BEGIN Extracted records
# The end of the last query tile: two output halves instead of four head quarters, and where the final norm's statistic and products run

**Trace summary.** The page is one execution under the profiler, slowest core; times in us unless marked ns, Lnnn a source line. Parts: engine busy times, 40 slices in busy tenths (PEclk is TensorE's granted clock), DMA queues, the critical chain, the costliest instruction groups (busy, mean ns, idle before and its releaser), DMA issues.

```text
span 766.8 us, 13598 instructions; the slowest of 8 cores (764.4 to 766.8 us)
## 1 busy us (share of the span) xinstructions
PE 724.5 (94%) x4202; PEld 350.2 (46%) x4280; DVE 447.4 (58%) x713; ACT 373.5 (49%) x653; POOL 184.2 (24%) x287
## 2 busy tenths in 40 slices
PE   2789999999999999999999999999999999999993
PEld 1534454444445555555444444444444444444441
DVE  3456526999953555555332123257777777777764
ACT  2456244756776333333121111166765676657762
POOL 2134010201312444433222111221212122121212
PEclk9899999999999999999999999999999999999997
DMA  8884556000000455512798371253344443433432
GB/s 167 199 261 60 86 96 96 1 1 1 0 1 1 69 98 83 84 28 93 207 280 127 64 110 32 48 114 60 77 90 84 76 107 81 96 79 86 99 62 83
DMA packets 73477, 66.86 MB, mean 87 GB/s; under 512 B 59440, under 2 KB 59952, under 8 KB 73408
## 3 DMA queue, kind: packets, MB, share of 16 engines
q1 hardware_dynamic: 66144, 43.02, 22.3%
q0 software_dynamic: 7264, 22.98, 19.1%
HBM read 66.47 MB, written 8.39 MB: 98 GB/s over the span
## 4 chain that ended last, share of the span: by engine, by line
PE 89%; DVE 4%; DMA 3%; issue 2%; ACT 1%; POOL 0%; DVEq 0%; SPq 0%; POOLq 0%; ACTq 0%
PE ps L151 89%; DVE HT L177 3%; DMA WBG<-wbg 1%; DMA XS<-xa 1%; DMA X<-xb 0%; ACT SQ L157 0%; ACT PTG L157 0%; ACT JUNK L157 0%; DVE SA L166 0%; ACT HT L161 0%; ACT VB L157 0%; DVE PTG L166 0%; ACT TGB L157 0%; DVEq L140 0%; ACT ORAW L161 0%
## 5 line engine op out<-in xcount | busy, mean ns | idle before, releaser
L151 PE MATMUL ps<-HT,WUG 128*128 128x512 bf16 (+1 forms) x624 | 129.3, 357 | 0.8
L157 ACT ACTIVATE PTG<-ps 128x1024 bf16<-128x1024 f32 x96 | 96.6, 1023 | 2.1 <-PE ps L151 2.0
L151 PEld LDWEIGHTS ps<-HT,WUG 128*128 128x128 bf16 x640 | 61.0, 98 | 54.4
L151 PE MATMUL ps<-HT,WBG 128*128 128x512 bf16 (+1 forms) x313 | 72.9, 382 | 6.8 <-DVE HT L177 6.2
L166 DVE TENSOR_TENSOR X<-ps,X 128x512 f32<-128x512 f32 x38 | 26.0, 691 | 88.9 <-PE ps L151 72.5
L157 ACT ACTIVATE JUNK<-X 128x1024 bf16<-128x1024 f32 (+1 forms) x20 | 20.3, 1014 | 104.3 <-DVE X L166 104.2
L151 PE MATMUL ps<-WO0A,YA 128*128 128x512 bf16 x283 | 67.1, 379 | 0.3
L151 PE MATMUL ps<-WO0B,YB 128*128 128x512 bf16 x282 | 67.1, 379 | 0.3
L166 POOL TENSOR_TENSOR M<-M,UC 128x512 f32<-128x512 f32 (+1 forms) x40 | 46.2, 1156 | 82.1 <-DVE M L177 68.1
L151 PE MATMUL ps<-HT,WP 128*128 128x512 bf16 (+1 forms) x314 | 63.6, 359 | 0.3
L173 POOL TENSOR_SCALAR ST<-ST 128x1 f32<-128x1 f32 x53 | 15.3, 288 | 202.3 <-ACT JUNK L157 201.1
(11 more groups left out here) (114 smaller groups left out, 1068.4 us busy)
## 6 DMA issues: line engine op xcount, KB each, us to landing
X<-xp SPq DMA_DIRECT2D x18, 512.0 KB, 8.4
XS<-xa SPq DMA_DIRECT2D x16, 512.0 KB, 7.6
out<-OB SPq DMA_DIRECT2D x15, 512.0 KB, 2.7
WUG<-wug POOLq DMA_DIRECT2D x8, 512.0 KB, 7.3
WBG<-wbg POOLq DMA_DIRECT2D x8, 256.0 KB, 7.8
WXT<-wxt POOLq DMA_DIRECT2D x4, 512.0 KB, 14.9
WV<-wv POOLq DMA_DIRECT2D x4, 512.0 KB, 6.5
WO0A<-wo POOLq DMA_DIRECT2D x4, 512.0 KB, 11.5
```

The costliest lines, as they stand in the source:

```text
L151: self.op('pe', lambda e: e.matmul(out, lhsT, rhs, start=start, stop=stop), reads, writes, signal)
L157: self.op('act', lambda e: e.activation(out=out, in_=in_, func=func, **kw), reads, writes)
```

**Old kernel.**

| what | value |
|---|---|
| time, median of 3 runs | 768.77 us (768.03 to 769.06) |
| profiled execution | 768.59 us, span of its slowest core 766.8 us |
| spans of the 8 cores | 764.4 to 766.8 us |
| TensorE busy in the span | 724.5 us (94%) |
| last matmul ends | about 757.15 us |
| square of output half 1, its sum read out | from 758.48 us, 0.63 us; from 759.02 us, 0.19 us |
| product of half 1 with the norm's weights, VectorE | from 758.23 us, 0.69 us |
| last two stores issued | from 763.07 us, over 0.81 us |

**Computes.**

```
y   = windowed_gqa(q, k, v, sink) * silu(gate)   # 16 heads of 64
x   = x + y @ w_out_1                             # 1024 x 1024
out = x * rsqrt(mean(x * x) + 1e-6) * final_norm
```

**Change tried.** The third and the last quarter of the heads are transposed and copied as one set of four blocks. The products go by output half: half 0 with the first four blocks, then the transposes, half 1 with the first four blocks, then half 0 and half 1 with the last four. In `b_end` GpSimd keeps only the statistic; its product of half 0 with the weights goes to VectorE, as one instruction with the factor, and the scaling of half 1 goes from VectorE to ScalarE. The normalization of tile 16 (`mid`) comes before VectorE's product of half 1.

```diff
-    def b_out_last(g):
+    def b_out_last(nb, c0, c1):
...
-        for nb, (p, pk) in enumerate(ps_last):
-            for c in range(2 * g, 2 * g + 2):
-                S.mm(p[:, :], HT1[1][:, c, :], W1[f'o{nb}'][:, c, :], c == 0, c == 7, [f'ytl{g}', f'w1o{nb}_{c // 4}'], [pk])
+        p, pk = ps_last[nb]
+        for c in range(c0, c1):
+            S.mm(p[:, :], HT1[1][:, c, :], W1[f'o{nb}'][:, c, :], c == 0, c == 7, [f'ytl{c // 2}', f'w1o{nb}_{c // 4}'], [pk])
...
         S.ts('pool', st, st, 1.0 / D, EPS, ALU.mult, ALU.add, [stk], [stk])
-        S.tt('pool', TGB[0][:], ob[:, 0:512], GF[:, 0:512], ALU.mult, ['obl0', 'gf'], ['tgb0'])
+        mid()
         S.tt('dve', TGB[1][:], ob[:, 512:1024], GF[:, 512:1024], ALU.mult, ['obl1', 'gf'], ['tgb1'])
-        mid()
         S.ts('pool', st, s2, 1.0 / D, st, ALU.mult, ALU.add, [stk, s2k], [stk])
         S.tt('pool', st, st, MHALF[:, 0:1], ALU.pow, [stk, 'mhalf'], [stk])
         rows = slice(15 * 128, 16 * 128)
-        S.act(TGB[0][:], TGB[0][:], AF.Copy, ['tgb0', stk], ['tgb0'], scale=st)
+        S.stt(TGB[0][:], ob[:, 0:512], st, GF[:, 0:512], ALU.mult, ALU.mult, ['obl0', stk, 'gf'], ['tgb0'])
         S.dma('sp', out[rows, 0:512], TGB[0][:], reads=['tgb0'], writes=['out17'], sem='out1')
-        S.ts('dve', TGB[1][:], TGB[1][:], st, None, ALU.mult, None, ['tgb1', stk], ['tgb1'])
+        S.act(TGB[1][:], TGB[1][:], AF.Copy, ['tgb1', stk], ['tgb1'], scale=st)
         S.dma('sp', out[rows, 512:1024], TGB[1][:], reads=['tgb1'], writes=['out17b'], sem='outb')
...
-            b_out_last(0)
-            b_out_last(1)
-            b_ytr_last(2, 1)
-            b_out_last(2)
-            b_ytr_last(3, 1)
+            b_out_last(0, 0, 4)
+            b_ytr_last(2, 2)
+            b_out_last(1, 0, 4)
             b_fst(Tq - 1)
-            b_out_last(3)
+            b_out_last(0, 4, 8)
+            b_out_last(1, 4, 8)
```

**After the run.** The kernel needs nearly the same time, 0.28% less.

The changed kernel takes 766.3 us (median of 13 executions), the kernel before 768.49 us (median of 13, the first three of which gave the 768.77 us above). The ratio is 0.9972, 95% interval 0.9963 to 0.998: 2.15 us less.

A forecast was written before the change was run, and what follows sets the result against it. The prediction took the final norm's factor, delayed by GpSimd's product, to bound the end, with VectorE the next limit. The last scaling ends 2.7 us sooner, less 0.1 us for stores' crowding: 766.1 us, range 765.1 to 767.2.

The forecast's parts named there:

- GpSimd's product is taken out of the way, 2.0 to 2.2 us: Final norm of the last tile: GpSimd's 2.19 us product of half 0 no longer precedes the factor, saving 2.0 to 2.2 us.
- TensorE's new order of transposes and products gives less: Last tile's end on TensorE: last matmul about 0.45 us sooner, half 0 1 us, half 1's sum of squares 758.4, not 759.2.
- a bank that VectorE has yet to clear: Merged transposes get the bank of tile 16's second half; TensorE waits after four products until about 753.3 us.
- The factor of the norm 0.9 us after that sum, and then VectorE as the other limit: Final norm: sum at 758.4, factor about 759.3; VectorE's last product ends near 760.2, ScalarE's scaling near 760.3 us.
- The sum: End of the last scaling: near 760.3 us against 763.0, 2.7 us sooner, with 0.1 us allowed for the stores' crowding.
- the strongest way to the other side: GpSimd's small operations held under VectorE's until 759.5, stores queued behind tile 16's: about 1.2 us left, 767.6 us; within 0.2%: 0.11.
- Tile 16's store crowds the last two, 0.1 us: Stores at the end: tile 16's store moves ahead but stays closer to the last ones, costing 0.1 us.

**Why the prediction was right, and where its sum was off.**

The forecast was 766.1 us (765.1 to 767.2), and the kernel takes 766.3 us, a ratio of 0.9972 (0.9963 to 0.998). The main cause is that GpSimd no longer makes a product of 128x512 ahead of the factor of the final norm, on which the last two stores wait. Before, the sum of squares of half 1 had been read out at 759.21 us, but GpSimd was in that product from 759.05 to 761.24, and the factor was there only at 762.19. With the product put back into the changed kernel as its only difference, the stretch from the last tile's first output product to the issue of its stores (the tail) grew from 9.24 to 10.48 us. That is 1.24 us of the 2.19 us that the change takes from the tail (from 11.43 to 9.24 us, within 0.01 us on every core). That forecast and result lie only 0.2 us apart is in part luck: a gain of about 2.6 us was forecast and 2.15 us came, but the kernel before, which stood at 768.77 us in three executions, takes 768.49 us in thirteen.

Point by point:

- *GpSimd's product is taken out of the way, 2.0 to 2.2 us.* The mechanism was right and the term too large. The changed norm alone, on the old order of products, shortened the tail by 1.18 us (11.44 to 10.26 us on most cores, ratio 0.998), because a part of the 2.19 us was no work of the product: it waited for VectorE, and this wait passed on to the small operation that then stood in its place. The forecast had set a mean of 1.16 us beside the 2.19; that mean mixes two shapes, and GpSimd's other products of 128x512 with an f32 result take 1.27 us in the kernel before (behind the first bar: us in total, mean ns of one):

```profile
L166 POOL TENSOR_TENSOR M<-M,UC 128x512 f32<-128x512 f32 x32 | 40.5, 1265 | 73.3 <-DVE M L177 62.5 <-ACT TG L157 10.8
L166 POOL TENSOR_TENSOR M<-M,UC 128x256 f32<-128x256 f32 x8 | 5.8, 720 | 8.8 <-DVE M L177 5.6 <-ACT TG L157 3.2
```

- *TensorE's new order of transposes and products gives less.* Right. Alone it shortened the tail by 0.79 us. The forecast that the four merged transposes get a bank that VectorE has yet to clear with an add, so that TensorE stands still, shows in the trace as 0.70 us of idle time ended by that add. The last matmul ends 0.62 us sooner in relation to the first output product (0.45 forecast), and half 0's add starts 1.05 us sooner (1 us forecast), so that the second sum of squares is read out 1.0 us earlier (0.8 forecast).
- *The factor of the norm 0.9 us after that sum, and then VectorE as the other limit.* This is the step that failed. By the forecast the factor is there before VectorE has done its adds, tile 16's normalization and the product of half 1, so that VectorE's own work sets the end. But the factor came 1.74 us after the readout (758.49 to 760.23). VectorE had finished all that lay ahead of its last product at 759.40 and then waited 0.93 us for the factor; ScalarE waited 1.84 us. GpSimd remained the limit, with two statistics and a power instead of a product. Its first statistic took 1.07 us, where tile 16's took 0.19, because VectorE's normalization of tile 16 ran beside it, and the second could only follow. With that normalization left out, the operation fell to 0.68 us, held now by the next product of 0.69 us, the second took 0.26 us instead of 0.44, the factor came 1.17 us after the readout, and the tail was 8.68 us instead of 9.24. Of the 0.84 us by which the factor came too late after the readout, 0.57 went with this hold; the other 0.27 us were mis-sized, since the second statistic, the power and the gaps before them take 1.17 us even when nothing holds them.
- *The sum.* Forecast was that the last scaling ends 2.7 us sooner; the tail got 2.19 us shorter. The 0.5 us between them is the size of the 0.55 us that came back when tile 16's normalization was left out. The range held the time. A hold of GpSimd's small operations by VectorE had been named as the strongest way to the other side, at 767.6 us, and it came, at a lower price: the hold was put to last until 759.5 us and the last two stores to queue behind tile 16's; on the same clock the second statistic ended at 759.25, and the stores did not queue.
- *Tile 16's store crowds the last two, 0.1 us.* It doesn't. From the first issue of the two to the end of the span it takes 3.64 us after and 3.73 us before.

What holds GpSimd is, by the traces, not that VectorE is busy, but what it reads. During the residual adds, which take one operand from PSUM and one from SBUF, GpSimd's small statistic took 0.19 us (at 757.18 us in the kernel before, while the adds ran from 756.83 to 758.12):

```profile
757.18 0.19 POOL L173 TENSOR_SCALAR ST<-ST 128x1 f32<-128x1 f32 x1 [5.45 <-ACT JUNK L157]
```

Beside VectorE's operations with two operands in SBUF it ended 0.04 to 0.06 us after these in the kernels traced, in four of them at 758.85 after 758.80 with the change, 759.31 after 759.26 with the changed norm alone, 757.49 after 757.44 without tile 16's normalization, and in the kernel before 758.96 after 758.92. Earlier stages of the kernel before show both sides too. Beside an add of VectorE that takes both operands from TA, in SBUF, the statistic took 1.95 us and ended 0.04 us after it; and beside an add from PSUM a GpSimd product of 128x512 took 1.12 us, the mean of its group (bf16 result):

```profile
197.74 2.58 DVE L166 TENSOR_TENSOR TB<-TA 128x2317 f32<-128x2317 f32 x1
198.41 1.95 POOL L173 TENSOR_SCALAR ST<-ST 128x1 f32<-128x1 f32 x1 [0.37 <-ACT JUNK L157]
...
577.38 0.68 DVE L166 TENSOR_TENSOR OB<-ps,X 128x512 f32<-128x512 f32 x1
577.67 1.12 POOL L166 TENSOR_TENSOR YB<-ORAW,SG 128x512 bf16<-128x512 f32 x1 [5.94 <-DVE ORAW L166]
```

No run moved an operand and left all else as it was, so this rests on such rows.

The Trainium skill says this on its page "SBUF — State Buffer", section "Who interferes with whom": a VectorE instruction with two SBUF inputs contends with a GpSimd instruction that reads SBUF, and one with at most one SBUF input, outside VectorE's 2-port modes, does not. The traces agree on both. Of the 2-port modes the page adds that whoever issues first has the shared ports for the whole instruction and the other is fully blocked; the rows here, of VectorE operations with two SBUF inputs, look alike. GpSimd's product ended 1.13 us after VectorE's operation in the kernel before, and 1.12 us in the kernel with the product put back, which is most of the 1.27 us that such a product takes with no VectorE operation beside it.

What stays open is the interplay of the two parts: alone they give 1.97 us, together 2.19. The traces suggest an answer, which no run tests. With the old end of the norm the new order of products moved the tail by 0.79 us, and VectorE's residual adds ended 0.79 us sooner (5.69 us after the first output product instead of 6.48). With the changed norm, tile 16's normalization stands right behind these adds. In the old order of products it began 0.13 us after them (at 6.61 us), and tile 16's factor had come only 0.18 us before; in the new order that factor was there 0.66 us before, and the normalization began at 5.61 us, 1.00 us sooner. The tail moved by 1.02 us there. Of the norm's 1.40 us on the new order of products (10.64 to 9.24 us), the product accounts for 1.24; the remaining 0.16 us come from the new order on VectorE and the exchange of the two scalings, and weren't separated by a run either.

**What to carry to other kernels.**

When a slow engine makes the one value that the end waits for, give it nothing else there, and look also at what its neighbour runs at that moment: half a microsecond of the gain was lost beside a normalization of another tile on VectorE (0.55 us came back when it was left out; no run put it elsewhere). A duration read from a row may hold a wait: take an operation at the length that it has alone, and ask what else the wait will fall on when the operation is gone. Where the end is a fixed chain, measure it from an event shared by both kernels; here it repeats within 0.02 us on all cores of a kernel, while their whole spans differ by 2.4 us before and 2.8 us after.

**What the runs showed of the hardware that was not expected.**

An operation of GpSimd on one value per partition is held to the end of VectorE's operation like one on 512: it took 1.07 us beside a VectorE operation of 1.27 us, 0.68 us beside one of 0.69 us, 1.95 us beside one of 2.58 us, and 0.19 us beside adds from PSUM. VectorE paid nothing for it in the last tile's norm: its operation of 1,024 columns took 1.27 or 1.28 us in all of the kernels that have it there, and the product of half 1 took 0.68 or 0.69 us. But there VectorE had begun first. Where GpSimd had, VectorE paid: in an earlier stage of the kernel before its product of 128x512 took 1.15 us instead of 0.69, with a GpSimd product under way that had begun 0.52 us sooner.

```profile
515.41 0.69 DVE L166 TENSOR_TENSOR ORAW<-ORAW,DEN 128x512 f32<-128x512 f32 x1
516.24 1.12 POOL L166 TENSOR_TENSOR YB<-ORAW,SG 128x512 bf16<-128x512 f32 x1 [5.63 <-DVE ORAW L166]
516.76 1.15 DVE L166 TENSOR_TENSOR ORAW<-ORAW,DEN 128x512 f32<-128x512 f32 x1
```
END Extracted records
§ Exercise directions
Check each line of the entries for the word "DVEq", then state the count alone.

§ Response area
2